::: Records to use

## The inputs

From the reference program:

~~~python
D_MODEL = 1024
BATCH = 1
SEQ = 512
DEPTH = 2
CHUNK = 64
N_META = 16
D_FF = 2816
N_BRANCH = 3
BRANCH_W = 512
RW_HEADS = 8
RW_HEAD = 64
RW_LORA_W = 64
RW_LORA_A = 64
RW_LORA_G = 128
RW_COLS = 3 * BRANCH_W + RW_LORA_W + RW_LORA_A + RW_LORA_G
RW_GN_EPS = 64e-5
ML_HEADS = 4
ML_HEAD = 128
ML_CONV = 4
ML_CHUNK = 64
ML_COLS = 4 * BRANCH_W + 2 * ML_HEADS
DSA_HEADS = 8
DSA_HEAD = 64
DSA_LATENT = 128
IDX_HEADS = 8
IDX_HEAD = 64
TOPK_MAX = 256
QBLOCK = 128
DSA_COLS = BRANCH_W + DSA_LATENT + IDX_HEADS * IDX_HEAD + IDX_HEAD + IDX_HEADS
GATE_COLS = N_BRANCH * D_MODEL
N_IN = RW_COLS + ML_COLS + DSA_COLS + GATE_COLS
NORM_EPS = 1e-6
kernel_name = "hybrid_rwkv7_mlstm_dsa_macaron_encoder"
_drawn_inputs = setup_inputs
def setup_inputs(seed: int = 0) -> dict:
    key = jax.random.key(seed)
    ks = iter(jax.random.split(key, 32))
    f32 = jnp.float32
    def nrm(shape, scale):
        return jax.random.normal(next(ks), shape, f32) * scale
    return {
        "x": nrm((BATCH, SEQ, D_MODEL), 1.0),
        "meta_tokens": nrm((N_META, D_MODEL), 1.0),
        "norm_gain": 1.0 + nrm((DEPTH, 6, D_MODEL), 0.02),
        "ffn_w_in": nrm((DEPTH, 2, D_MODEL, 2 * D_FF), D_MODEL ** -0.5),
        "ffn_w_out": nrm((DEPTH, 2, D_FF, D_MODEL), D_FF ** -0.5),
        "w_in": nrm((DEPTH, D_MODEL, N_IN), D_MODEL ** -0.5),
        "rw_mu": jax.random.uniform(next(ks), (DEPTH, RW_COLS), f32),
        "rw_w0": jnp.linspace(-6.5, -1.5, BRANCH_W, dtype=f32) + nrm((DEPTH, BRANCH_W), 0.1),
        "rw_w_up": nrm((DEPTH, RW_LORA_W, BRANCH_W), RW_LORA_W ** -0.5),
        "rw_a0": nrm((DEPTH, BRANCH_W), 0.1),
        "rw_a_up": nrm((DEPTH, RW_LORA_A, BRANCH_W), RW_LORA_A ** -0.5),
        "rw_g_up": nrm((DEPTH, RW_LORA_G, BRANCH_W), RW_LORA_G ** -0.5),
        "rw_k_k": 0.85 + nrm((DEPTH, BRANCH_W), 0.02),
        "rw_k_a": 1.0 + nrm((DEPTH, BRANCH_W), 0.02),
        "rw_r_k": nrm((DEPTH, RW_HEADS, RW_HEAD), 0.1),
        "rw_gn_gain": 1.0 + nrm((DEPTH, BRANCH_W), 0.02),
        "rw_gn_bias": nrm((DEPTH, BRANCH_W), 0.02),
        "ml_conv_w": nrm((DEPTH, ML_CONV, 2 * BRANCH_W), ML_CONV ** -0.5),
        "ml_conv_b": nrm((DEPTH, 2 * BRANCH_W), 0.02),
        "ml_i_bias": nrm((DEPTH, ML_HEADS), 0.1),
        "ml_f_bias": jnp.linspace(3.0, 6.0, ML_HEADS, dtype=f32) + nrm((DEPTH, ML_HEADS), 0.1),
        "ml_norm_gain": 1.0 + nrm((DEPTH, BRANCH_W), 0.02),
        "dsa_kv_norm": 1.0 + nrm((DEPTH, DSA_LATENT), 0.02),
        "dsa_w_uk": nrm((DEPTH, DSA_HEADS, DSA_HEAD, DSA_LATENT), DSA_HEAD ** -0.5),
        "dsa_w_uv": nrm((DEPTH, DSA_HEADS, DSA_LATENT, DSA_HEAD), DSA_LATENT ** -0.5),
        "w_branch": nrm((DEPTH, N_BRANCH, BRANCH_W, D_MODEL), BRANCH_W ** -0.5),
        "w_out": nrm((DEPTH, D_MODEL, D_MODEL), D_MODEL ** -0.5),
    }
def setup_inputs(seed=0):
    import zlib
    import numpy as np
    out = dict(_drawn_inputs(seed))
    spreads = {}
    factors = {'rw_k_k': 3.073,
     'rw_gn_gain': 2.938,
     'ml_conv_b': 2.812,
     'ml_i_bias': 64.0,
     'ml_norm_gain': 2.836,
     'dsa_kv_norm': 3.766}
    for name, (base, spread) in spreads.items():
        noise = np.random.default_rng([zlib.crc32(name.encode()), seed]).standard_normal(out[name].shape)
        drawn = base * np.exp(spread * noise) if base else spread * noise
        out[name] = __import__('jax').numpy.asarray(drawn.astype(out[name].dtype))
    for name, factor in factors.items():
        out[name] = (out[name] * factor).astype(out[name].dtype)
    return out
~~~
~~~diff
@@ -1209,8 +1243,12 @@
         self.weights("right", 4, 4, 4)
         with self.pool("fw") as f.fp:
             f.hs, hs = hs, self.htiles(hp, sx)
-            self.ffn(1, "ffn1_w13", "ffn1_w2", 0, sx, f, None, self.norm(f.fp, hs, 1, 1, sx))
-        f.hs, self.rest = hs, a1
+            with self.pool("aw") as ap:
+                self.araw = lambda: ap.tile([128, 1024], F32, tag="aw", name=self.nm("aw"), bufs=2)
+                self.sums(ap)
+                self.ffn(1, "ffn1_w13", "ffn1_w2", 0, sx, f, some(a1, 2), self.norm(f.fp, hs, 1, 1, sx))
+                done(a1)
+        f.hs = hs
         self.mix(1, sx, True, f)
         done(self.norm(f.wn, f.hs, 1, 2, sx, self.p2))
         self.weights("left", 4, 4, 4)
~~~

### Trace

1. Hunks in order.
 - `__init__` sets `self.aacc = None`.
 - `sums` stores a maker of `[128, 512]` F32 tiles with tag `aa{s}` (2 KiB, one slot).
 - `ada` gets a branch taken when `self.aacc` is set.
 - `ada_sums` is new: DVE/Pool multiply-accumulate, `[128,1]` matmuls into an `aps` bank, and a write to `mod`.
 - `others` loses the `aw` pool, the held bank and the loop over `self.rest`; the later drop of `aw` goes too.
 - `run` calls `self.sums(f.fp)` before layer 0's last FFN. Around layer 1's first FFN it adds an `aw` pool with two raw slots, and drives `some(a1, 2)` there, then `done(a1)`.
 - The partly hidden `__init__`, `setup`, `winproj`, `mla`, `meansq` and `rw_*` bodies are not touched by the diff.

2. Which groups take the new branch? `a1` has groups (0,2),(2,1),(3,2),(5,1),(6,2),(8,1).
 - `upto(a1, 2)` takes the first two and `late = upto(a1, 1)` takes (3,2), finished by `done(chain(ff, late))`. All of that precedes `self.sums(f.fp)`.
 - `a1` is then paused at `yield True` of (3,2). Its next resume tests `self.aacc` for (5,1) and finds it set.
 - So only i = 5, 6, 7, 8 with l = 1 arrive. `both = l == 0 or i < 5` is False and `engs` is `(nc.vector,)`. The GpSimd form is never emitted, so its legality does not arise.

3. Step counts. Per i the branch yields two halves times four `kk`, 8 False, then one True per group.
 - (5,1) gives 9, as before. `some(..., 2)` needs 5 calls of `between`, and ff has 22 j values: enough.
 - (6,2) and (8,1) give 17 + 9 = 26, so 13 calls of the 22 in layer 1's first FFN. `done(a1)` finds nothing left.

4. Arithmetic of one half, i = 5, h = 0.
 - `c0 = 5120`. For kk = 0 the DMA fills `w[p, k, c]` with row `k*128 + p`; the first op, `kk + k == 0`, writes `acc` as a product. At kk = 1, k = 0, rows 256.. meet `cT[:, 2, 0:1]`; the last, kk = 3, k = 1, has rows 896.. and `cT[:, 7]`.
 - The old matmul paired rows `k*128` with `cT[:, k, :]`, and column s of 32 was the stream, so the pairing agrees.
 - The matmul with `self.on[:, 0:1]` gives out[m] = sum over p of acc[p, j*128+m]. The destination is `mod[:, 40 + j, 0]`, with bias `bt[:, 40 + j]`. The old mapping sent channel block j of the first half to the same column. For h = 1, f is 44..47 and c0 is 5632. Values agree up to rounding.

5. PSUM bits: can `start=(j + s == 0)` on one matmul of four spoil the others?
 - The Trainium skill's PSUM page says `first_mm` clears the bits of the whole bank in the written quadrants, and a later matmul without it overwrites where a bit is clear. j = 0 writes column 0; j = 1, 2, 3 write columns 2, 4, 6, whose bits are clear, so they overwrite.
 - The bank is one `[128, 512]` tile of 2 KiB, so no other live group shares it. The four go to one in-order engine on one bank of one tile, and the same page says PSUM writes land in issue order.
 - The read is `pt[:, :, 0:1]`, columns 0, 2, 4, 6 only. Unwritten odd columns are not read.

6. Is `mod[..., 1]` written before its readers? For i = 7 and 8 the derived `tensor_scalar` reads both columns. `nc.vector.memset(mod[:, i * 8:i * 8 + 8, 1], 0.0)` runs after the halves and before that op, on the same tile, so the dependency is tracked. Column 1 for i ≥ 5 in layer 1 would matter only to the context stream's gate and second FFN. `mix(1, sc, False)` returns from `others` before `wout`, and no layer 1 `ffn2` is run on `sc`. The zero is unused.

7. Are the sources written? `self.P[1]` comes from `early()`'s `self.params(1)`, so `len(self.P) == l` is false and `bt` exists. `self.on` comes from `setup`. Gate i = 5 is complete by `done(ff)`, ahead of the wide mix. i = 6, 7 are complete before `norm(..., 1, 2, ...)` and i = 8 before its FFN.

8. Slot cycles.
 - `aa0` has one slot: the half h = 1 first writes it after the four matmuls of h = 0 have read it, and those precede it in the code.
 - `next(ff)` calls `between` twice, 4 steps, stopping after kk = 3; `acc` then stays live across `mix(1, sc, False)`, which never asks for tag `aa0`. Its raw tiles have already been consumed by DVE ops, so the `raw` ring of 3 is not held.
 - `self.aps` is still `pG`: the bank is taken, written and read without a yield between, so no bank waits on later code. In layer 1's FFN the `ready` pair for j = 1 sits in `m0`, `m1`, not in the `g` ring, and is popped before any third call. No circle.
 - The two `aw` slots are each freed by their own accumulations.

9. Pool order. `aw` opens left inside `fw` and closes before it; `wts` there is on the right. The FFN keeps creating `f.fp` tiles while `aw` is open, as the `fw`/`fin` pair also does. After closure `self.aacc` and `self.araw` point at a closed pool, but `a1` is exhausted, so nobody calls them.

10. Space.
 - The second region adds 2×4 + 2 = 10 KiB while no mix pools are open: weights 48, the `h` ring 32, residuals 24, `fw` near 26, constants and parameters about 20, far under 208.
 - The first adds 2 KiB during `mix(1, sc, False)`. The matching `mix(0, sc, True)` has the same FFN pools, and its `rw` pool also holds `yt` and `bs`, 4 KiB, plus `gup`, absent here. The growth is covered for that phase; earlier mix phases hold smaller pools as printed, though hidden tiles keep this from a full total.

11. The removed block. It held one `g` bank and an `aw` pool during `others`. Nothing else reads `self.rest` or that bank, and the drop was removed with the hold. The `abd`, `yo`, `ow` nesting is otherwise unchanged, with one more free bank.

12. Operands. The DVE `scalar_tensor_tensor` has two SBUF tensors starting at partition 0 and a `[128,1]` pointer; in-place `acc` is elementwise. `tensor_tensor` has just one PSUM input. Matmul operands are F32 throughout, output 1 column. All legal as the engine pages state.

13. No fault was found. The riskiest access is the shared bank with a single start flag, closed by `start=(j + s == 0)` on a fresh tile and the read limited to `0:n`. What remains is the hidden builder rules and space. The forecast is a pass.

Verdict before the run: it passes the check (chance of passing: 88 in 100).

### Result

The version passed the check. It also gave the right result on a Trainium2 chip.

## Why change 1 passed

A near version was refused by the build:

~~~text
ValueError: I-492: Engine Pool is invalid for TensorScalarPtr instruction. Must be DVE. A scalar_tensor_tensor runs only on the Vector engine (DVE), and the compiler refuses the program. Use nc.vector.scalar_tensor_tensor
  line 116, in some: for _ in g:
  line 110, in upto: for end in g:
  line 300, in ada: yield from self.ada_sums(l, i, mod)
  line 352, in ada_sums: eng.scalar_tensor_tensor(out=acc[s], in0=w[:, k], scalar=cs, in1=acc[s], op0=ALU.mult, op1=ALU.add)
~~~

::::::

Beginning with the line containing "- (6,2) and" in the material above, copy every line exactly until you have copied the line containing "zero is unused.".

▶ [Solution]
 - (6,2) and (8,1) give 17 + 9 = 26, so 13 calls of the 22 in layer 1's first FFN. `done(a1)` finds nothing left.

4. Arithmetic of one half, i = 5, h = 0.
 - `c0 = 5120`. For kk = 0 the DMA fills `w[p, k, c]` with row `k*128 + p`; the first op, `kk + k == 0`, writes `acc` as a product. At kk = 1, k = 0, rows 256.. meet `cT[:, 2, 0:1]`; the last, kk = 3, k = 1, has rows 896.. and `cT[:, 7]`.
 - The old matmul paired rows `k*128` with `cT[:, k, :]`, and column s of 32 was the stream, so the pairing agrees.
 - The matmul with `self.on[:, 0:1]` gives out[m] = sum over p of acc[p, j*128+m]. The destination is `mod[:, 40 + j, 0]`, with bias `bt[:, 40 + j]`. The old mapping sent channel block j of the first half to the same column. For h = 1, f is 44..47 and c0 is 5632. Values agree up to rounding.

5. PSUM bits: can `start=(j + s == 0)` on one matmul of four spoil the others?
 - The Trainium skill's PSUM page says `first_mm` clears the bits of the whole bank in the written quadrants, and a later matmul without it overwrites where a bit is clear. j = 0 writes column 0; j = 1, 2, 3 write columns 2, 4, 6, whose bits are clear, so they overwrite.
 - The bank is one `[128, 512]` tile of 2 KiB, so no other live group shares it. The four go to one in-order engine on one bank of one tile, and the same page says PSUM writes land in issue order.
 - The read is `pt[:, :, 0:1]`, columns 0, 2, 4, 6 only. Unwritten odd columns are not read.

6. Is `mod[..., 1]` written before its readers? For i = 7 and 8 the derived `tensor_scalar` reads both columns. `nc.vector.memset(mod[:, i * 8:i * 8 + 8, 1], 0.0)` runs after the halves and before that op, on the same tile, so the dependency is tracked. Column 1 for i ≥ 5 in layer 1 would matter only to the context stream's gate and second FFN. `mix(1, sc, False)` returns from `others` before `wout`, and no layer 1 `ffn2` is run on `sc`. The zero is unused.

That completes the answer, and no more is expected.